AIM OF THE EXERCISE
After locating the line with "A. it passes" in the data that follows, return it and every later line exactly, up to and including the line with "C. a semaphore".
---------- SUPPLIED INFORMATION
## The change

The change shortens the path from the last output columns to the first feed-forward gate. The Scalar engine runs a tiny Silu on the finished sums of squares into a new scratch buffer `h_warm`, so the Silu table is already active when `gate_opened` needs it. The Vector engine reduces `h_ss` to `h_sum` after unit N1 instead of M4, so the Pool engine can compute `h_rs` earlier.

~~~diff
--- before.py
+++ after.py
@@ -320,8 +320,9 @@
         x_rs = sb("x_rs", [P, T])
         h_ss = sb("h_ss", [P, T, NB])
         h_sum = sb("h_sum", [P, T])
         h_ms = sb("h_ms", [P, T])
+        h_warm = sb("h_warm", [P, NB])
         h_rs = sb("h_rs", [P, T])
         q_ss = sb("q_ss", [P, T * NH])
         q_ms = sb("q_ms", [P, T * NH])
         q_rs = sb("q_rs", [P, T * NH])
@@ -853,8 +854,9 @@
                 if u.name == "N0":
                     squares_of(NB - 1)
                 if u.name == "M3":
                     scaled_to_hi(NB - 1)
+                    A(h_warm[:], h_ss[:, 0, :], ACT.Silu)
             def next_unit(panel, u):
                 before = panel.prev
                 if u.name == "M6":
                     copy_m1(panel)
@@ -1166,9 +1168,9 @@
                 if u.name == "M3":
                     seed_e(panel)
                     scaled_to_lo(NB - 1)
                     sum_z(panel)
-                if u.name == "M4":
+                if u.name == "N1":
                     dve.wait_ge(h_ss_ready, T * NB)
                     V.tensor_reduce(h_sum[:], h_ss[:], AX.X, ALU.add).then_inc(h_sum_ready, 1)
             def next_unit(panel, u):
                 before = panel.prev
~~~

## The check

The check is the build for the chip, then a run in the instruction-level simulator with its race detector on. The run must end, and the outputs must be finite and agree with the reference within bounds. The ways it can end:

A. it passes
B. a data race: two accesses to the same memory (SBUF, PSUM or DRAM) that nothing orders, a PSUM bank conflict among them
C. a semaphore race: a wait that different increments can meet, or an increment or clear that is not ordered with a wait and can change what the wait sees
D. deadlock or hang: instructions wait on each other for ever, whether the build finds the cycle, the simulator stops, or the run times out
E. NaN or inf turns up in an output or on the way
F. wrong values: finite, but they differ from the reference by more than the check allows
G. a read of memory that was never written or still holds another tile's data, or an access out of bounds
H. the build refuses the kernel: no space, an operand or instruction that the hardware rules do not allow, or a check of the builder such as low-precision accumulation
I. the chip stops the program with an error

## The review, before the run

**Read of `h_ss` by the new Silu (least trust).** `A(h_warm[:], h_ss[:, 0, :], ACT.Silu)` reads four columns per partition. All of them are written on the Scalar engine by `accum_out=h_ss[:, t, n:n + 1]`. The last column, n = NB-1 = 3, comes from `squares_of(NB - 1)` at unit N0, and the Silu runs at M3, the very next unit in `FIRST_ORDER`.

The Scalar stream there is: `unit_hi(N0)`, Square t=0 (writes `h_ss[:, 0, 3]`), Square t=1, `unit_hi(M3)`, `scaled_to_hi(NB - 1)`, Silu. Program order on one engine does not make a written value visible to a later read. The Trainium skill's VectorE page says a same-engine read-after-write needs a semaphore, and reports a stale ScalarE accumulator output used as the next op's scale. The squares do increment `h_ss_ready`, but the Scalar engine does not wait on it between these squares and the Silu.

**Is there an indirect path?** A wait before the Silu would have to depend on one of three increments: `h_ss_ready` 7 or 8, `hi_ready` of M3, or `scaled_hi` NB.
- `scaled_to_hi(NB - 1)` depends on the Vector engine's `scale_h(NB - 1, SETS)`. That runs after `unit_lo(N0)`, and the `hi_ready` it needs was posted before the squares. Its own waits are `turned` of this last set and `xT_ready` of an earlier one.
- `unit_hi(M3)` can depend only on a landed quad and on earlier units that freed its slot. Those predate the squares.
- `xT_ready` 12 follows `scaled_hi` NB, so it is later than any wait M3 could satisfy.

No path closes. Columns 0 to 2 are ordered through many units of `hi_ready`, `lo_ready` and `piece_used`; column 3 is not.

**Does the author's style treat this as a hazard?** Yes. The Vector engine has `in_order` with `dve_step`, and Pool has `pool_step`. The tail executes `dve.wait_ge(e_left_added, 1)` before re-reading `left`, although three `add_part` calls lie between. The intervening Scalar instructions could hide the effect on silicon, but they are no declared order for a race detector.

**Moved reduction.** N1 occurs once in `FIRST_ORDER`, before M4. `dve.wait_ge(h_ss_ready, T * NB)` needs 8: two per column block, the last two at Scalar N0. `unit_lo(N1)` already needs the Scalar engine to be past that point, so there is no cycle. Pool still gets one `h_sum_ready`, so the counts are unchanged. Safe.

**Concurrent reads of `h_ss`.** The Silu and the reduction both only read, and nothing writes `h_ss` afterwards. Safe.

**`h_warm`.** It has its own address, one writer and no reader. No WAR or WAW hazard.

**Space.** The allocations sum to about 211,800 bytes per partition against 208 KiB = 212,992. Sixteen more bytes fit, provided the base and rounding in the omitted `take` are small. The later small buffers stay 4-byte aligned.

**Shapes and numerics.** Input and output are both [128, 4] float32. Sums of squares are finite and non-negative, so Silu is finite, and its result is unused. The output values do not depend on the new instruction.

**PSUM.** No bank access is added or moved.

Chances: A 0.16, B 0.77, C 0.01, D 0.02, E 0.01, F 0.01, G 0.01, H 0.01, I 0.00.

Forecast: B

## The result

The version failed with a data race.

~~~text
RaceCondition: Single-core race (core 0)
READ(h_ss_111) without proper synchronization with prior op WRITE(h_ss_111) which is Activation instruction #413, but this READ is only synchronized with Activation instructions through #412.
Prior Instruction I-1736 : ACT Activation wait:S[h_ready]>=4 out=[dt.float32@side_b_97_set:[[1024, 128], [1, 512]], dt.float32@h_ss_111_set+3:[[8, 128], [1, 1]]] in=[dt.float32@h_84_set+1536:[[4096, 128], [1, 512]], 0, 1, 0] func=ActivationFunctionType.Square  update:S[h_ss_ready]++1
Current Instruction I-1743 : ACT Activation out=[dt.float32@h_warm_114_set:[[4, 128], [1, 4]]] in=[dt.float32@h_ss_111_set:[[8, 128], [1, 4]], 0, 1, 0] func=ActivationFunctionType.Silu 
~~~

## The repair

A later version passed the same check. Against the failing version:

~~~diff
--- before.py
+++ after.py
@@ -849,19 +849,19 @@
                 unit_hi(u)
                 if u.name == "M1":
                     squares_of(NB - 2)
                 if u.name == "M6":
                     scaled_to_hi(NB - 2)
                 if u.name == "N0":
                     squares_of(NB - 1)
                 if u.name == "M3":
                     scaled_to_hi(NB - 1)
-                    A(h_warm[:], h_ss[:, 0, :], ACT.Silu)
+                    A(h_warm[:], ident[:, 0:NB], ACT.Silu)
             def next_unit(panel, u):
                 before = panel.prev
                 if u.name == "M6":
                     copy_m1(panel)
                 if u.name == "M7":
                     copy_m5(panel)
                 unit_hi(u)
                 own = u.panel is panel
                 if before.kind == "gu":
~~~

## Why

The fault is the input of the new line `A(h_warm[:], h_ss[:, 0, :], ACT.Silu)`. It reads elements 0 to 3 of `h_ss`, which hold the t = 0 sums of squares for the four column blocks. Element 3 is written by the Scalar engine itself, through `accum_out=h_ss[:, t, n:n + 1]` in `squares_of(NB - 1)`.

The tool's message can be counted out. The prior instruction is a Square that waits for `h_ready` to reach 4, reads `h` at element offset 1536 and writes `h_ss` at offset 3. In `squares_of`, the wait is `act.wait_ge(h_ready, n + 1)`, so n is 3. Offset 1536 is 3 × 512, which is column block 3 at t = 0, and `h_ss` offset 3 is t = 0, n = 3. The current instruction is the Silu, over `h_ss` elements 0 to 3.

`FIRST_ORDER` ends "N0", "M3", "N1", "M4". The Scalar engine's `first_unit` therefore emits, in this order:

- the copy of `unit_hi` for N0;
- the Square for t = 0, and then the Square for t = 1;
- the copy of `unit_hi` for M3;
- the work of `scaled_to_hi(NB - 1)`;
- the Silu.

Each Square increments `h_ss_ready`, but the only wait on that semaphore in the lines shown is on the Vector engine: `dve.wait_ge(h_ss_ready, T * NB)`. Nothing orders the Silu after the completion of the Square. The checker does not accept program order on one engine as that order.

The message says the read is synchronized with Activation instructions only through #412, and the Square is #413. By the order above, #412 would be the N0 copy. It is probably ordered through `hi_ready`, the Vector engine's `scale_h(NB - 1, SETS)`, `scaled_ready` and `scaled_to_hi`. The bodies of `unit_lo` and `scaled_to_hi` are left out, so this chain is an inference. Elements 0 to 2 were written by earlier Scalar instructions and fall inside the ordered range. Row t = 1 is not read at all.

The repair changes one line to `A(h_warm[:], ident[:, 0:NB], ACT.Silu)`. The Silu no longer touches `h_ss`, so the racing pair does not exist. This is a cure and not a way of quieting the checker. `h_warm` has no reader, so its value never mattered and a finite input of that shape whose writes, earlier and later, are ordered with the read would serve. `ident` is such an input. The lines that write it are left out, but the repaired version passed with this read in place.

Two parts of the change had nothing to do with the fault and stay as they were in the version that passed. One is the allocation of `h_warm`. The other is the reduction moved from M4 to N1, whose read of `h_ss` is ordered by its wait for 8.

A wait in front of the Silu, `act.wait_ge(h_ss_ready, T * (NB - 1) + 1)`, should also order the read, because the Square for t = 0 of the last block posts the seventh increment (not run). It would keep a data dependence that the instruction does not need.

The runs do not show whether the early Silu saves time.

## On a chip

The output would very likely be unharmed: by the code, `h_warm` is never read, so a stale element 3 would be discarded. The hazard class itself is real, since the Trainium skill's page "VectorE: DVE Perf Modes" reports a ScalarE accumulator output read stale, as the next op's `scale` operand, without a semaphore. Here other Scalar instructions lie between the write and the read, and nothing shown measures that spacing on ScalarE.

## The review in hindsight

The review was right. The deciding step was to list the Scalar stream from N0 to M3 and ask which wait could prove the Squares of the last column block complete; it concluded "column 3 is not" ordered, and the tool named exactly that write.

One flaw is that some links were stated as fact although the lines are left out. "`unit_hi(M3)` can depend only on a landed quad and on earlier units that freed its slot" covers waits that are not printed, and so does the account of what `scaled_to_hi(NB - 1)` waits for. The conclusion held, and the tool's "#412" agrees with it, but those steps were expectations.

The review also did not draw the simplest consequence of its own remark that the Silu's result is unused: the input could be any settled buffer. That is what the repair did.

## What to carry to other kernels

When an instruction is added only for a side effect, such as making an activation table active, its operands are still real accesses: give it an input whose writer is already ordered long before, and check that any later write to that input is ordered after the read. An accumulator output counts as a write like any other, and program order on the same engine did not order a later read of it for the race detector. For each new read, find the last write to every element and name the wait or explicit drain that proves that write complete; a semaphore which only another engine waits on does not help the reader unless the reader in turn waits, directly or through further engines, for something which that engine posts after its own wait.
--------------------
REPLY TO THE EXERCISE
A. it passes
B. a data race: two accesses to the same memory (SBUF, PSUM or DRAM) that nothing orders, a PSUM bank conflict among them
C. a semaphore race: a wait that different increments can meet, or an increment or clear that is not ordered with a wait and can change what the wait sees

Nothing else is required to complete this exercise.